= INFORMATION GIVEN =
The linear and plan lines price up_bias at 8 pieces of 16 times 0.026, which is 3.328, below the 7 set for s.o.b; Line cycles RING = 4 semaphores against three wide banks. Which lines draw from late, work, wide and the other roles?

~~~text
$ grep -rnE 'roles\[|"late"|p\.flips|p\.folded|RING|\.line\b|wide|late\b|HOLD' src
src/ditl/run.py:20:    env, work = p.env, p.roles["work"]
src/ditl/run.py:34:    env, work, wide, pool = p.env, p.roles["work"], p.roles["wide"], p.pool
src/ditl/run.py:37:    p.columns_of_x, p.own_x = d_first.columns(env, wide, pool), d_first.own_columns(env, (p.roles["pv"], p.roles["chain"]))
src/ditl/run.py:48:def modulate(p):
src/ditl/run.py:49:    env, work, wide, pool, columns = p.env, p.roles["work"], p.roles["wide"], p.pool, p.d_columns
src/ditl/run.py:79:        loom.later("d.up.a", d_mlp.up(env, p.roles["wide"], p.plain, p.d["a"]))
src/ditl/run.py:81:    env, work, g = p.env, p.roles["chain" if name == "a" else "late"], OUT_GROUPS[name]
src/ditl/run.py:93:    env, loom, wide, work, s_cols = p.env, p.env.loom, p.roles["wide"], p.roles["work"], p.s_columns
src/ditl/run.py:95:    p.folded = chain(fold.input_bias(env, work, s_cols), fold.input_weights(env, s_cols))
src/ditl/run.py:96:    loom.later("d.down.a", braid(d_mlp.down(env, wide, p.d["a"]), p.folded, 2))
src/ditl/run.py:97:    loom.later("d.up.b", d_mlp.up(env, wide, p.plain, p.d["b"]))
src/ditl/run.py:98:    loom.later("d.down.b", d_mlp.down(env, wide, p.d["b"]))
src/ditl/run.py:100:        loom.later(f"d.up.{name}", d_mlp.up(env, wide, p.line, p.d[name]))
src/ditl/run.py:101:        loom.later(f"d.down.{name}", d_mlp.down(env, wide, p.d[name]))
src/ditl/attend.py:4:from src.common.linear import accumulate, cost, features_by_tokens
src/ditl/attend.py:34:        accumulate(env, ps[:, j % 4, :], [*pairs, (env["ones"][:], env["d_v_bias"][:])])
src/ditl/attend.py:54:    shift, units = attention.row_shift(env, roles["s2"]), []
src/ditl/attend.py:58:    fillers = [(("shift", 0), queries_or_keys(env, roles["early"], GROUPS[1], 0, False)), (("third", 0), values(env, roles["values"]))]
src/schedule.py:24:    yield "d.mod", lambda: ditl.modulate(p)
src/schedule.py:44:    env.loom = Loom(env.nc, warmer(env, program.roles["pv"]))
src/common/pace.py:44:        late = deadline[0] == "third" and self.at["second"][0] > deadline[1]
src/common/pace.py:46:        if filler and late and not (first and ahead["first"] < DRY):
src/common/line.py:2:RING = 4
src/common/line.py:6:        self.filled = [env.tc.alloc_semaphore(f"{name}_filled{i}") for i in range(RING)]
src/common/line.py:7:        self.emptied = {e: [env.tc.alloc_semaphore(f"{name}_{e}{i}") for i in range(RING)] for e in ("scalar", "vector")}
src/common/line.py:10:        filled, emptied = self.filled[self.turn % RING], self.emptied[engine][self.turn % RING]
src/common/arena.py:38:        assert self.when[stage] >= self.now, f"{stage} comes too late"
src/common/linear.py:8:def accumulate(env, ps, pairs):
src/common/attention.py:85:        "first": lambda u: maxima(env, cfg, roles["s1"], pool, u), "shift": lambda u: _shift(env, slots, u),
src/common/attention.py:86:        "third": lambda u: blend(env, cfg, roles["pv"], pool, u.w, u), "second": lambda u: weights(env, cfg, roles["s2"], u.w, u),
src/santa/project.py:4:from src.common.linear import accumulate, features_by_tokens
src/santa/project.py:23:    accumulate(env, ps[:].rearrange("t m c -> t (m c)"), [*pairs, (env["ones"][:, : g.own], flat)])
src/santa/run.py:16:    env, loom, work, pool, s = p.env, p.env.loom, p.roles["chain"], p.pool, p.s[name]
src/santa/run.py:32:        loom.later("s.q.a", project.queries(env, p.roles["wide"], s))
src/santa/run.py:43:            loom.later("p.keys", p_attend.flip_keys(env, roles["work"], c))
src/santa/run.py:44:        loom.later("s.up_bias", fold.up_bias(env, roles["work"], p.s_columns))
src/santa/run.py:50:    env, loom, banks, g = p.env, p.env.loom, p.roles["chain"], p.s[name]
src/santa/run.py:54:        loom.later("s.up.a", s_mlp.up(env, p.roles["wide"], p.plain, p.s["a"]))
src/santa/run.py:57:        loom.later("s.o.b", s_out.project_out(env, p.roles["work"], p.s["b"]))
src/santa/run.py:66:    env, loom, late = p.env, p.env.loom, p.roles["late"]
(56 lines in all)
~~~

= REQUIRED ACTION =
Print the complete listing again, exactly as it stands.

= THE ANSWER =
The linear and plan lines price up_bias at 8 pieces of 16 times 0.026, which is 3.328, below the 7 set for s.o.b; Line cycles RING = 4 semaphores against three wide banks. Which lines draw from late, work, wide and the other roles?

~~~text
$ grep -rnE 'roles\[|"late"|p\.flips|p\.folded|RING|\.line\b|wide|late\b|HOLD' src
src/ditl/run.py:20:    env, work = p.env, p.roles["work"]
src/ditl/run.py:34:    env, work, wide, pool = p.env, p.roles["work"], p.roles["wide"], p.pool
src/ditl/run.py:37:    p.columns_of_x, p.own_x = d_first.columns(env, wide, pool), d_first.own_columns(env, (p.roles["pv"], p.roles["chain"]))
src/ditl/run.py:48:def modulate(p):
src/ditl/run.py:49:    env, work, wide, pool, columns = p.env, p.roles["work"], p.roles["wide"], p.pool, p.d_columns
src/ditl/run.py:79:        loom.later("d.up.a", d_mlp.up(env, p.roles["wide"], p.plain, p.d["a"]))
src/ditl/run.py:81:    env, work, g = p.env, p.roles["chain" if name == "a" else "late"], OUT_GROUPS[name]
src/ditl/run.py:93:    env, loom, wide, work, s_cols = p.env, p.env.loom, p.roles["wide"], p.roles["work"], p.s_columns
src/ditl/run.py:95:    p.folded = chain(fold.input_bias(env, work, s_cols), fold.input_weights(env, s_cols))
src/ditl/run.py:96:    loom.later("d.down.a", braid(d_mlp.down(env, wide, p.d["a"]), p.folded, 2))
src/ditl/run.py:97:    loom.later("d.up.b", d_mlp.up(env, wide, p.plain, p.d["b"]))
src/ditl/run.py:98:    loom.later("d.down.b", d_mlp.down(env, wide, p.d["b"]))
src/ditl/run.py:100:        loom.later(f"d.up.{name}", d_mlp.up(env, wide, p.line, p.d[name]))
src/ditl/run.py:101:        loom.later(f"d.down.{name}", d_mlp.down(env, wide, p.d[name]))
src/ditl/attend.py:4:from src.common.linear import accumulate, cost, features_by_tokens
src/ditl/attend.py:34:        accumulate(env, ps[:, j % 4, :], [*pairs, (env["ones"][:], env["d_v_bias"][:])])
src/ditl/attend.py:54:    shift, units = attention.row_shift(env, roles["s2"]), []
src/ditl/attend.py:58:    fillers = [(("shift", 0), queries_or_keys(env, roles["early"], GROUPS[1], 0, False)), (("third", 0), values(env, roles["values"]))]
src/schedule.py:24:    yield "d.mod", lambda: ditl.modulate(p)
src/schedule.py:44:    env.loom = Loom(env.nc, warmer(env, program.roles["pv"]))
src/common/pace.py:44:        late = deadline[0] == "third" and self.at["second"][0] > deadline[1]
src/common/pace.py:46:        if filler and late and not (first and ahead["first"] < DRY):
src/common/line.py:2:RING = 4
src/common/line.py:6:        self.filled = [env.tc.alloc_semaphore(f"{name}_filled{i}") for i in range(RING)]
src/common/line.py:7:        self.emptied = {e: [env.tc.alloc_semaphore(f"{name}_{e}{i}") for i in range(RING)] for e in ("scalar", "vector")}
src/common/line.py:10:        filled, emptied = self.filled[self.turn % RING], self.emptied[engine][self.turn % RING]
src/common/arena.py:38:        assert self.when[stage] >= self.now, f"{stage} comes too late"
src/common/linear.py:8:def accumulate(env, ps, pairs):
src/common/attention.py:85:        "first": lambda u: maxima(env, cfg, roles["s1"], pool, u), "shift": lambda u: _shift(env, slots, u),
src/common/attention.py:86:        "third": lambda u: blend(env, cfg, roles["pv"], pool, u.w, u), "second": lambda u: weights(env, cfg, roles["s2"], u.w, u),
src/santa/project.py:4:from src.common.linear import accumulate, features_by_tokens
src/santa/project.py:23:    accumulate(env, ps[:].rearrange("t m c -> t (m c)"), [*pairs, (env["ones"][:, : g.own], flat)])
src/santa/run.py:16:    env, loom, work, pool, s = p.env, p.env.loom, p.roles["chain"], p.pool, p.s[name]
src/santa/run.py:32:        loom.later("s.q.a", project.queries(env, p.roles["wide"], s))
src/santa/run.py:43:            loom.later("p.keys", p_attend.flip_keys(env, roles["work"], c))
src/santa/run.py:44:        loom.later("s.up_bias", fold.up_bias(env, roles["work"], p.s_columns))
src/santa/run.py:50:    env, loom, banks, g = p.env, p.env.loom, p.roles["chain"], p.s[name]
src/santa/run.py:54:        loom.later("s.up.a", s_mlp.up(env, p.roles["wide"], p.plain, p.s["a"]))
src/santa/run.py:57:        loom.later("s.o.b", s_out.project_out(env, p.roles["work"], p.s["b"]))
src/santa/run.py:66:    env, loom, late = p.env, p.env.loom, p.roles["late"]
(56 lines in all)
~~~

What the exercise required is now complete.